START Material provided

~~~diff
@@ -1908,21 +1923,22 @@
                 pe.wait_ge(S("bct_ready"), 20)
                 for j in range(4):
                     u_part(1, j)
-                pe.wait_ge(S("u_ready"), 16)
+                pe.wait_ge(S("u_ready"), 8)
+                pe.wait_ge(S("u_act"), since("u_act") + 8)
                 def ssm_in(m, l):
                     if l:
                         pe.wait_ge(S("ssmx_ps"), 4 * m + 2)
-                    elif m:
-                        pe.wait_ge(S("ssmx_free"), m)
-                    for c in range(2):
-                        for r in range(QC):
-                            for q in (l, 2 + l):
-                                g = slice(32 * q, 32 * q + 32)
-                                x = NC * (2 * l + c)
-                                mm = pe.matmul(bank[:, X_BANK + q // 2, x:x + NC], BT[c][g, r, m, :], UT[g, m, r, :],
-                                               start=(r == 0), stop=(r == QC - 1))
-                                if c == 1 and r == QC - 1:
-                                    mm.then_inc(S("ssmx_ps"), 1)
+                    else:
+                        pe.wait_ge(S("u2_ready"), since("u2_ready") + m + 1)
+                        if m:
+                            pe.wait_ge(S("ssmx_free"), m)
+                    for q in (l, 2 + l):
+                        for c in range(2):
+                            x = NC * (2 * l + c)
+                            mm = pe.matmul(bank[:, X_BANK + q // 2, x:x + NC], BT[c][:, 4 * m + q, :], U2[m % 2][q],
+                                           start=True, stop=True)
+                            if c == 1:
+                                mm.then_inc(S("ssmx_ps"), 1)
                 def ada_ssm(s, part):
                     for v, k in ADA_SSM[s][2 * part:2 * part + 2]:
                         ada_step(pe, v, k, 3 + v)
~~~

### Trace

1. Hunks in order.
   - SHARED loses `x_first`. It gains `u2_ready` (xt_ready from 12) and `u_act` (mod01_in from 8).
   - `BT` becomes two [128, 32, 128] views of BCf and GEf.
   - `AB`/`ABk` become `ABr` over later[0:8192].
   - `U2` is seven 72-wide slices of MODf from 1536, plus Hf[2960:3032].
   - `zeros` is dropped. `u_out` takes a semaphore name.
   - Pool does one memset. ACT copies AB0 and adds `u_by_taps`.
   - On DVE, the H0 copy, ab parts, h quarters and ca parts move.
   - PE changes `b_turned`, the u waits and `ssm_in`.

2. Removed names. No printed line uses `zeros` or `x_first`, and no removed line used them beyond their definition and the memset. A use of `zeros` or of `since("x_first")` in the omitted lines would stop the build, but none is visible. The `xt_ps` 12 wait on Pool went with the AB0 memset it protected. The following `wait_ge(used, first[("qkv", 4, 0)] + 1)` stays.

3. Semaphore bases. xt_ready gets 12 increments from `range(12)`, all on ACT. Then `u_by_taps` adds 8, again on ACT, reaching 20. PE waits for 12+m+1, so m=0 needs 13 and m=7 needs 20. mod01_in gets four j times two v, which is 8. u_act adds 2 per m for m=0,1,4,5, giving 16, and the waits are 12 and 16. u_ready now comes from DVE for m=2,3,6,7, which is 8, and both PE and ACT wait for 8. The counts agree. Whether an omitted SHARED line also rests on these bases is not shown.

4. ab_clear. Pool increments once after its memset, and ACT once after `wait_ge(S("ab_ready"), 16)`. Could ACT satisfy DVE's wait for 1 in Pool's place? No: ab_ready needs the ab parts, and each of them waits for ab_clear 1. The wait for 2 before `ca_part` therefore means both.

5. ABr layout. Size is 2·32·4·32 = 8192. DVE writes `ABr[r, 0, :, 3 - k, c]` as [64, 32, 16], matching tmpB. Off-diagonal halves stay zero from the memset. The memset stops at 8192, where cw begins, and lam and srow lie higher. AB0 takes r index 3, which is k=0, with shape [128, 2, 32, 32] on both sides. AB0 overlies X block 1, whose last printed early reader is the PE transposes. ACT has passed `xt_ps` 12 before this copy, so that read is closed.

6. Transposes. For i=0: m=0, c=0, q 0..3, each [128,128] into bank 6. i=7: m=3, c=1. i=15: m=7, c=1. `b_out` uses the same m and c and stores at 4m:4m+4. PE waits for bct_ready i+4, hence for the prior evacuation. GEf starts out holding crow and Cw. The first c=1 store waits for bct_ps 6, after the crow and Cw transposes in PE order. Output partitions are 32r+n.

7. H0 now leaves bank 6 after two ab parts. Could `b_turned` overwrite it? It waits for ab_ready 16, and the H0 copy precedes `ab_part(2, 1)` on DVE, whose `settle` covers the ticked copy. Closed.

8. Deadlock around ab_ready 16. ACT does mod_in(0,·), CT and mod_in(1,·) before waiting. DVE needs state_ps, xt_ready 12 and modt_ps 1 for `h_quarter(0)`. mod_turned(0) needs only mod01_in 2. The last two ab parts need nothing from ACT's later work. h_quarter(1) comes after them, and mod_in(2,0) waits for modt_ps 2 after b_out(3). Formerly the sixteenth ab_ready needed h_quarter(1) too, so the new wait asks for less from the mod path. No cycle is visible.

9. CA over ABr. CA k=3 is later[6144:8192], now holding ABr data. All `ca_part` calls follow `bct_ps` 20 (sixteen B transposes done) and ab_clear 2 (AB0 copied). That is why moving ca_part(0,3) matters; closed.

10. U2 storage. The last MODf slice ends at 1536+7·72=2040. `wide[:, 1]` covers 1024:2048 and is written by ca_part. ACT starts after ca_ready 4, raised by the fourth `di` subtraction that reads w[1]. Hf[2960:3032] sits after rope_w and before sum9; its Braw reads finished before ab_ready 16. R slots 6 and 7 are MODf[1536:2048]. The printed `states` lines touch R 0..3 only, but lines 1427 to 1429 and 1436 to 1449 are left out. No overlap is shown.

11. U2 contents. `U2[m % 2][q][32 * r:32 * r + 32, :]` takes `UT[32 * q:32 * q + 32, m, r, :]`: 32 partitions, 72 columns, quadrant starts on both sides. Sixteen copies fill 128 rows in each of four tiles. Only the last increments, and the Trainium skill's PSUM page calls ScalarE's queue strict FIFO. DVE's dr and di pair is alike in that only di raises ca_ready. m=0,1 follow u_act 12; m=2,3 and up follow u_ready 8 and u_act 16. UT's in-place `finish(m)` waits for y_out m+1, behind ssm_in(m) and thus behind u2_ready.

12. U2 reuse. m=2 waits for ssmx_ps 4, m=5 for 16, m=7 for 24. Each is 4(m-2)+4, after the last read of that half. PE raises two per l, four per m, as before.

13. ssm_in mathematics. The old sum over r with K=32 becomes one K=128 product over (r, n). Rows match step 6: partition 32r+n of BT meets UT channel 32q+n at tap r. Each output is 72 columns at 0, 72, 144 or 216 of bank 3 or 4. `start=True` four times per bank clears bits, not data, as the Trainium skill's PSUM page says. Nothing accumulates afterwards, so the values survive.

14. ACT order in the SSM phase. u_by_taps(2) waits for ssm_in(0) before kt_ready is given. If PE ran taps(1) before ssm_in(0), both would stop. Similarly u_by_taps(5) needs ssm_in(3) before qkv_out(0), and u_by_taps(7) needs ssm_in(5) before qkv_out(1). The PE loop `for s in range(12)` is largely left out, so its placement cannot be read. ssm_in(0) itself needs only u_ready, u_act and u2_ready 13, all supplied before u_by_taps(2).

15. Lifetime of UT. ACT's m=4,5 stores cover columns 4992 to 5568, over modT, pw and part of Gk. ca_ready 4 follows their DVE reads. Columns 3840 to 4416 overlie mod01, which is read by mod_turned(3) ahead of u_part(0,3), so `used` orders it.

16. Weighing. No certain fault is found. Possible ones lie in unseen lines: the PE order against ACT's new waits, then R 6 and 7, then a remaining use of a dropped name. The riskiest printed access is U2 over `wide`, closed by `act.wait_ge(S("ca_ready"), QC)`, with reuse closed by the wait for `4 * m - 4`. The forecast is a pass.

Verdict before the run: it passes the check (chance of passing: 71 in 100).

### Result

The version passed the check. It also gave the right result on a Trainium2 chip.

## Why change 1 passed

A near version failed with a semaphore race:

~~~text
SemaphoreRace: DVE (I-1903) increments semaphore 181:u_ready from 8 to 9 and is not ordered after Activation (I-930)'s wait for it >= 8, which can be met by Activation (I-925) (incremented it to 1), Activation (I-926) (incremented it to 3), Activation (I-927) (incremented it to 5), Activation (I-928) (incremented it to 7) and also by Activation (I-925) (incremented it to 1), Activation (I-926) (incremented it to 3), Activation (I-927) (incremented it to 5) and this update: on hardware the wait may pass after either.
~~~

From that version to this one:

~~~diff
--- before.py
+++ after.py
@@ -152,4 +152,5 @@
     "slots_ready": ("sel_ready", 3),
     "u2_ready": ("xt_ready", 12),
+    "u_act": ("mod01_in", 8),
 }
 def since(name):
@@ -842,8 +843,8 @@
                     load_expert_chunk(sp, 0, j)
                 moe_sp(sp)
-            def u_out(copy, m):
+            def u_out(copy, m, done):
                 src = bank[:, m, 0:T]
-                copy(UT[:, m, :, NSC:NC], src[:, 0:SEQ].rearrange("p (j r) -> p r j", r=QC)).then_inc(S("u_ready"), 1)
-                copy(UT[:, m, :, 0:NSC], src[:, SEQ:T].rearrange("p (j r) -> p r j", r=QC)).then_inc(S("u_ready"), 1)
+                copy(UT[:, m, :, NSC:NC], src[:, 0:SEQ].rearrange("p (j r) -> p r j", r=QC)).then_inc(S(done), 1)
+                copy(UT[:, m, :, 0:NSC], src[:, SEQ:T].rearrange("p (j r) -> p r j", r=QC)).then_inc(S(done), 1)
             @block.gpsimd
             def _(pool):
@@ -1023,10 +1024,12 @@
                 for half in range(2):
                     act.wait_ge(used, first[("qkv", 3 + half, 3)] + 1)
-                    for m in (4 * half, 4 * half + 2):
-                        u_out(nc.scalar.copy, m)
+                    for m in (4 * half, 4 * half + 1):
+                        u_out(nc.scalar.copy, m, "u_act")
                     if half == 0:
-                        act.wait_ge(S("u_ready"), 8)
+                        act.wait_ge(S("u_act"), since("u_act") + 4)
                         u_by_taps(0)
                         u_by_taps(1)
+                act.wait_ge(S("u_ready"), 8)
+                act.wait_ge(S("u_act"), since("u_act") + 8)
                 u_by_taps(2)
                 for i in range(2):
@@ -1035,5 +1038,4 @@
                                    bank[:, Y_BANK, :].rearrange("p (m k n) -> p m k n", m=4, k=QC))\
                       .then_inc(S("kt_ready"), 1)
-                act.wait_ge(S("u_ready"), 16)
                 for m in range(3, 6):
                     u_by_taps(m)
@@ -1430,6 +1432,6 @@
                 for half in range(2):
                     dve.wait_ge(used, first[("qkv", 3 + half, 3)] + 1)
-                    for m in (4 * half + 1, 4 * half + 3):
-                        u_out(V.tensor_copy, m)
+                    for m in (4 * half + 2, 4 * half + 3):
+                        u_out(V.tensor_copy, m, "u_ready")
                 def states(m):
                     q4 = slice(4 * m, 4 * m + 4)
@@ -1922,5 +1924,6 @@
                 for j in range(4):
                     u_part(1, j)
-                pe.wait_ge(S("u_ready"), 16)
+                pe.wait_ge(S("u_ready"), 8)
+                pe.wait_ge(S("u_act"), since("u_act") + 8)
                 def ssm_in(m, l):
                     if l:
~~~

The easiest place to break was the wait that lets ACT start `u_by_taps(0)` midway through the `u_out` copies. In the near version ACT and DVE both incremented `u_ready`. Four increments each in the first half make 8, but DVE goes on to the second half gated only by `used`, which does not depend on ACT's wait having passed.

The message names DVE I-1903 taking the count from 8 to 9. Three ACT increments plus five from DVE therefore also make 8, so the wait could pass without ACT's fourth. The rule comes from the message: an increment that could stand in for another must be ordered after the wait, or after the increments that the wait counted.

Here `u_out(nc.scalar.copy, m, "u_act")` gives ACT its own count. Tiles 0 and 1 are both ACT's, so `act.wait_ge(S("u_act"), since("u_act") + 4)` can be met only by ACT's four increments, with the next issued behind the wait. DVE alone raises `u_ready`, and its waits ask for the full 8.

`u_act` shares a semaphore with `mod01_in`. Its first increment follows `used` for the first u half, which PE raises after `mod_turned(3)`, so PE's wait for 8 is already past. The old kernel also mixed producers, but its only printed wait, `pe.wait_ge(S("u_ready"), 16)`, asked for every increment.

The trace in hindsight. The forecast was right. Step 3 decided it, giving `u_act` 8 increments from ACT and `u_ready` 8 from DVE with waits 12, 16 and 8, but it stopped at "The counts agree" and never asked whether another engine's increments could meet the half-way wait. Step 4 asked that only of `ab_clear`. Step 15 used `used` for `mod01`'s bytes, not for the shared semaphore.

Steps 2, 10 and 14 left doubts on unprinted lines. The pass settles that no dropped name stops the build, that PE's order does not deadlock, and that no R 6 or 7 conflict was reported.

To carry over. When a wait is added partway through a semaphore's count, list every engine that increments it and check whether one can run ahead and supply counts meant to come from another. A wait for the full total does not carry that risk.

END Material provided

## Task brief
Of all the entries above, output exactly the lines between the one holding "- SHARED loses" and the one holding "- PE changes", inclusive.

## Answer below
   - SHARED loses `x_first`. It gains `u2_ready` (xt_ready from 12) and `u_act` (mod01_in from 8).
   - `BT` becomes two [128, 32, 128] views of BCf and GEf.
   - `AB`/`ABk` become `ABr` over later[0:8192].
   - `U2` is seven 72-wide slices of MODf from 1536, plus Hf[2960:3032].
   - `zeros` is dropped. `u_out` takes a semaphore name.
   - Pool does one memset. ACT copies AB0 and adds `u_by_taps`.
   - On DVE, the H0 copy, ab parts, h quarters and ca parts move.
   - PE changes `b_turned`, the u waits and `ssm_in`.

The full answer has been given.